→ **Exercise**
How many lines of these entries include the string "stop"? State the number alone.
*** Extracted records
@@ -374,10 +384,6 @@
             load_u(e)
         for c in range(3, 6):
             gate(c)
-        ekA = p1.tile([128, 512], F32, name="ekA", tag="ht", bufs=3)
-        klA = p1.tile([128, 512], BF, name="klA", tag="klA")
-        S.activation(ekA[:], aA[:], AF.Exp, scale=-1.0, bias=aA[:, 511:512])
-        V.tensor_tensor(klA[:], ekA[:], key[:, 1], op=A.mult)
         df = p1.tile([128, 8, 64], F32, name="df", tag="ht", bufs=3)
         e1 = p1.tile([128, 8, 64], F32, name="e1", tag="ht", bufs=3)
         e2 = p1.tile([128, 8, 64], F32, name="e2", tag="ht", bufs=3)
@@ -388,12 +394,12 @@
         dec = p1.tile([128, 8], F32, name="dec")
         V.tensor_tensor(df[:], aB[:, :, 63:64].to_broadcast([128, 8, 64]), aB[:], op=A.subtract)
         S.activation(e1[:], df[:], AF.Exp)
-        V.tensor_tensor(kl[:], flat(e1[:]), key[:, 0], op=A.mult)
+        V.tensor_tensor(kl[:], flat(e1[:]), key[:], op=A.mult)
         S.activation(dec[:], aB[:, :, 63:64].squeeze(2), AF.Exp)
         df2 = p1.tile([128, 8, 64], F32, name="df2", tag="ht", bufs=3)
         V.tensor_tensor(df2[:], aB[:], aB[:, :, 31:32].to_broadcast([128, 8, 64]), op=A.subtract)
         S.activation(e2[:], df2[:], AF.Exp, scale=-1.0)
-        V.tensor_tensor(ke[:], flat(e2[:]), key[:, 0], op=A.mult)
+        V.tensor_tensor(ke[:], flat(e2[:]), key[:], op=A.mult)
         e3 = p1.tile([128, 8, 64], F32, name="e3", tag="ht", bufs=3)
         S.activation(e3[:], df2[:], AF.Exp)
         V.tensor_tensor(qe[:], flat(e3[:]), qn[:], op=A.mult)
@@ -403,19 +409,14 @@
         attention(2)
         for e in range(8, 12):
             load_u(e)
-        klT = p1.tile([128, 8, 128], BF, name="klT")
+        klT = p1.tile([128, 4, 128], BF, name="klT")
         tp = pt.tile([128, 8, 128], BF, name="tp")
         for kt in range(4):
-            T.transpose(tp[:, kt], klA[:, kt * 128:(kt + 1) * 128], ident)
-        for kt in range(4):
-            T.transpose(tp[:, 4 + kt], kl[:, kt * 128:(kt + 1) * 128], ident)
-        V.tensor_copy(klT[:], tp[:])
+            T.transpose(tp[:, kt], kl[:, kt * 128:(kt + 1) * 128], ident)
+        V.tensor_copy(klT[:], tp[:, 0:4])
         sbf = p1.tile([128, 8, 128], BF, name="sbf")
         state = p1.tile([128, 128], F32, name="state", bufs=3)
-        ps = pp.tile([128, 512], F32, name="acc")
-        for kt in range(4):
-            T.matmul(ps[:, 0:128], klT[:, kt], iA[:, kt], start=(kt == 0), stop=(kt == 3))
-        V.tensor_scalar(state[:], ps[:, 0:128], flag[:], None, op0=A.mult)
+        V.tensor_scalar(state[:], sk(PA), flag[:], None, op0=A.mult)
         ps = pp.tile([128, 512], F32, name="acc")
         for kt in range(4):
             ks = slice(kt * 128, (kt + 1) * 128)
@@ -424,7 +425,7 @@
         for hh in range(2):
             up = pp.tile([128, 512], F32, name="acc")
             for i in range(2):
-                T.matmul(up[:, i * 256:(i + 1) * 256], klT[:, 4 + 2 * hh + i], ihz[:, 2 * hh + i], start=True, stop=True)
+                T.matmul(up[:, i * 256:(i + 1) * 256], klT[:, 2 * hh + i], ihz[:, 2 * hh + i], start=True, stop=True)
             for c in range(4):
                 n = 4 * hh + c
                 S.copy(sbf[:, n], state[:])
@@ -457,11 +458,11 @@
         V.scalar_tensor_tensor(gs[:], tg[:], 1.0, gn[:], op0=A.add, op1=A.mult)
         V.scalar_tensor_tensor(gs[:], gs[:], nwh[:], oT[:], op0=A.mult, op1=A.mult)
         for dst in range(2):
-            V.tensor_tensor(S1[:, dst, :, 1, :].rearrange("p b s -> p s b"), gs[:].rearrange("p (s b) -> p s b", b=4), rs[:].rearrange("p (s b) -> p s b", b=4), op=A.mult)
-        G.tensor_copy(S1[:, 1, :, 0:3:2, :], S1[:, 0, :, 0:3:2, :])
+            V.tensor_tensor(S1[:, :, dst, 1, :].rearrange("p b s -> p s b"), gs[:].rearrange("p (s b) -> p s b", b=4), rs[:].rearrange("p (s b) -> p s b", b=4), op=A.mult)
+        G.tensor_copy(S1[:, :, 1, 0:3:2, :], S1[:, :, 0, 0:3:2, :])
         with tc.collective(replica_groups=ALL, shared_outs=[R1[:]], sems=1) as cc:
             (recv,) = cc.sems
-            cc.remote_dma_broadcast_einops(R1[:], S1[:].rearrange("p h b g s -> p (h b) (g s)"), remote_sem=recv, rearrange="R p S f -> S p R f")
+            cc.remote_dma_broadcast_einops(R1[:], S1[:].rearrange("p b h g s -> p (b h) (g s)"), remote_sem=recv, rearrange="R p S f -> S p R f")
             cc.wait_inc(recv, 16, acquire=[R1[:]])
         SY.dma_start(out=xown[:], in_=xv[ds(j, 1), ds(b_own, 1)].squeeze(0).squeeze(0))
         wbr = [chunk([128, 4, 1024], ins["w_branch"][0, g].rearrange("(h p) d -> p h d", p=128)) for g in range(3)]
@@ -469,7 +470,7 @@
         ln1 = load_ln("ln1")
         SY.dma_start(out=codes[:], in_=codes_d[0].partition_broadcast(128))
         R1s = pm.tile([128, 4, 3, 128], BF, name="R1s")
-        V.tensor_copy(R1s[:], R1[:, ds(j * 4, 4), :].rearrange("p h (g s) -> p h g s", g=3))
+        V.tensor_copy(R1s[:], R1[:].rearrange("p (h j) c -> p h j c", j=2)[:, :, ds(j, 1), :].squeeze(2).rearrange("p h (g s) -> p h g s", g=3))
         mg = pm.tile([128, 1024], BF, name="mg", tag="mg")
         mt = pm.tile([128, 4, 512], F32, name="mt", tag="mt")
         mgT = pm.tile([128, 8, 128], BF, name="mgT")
******
→ **Exercise result**
3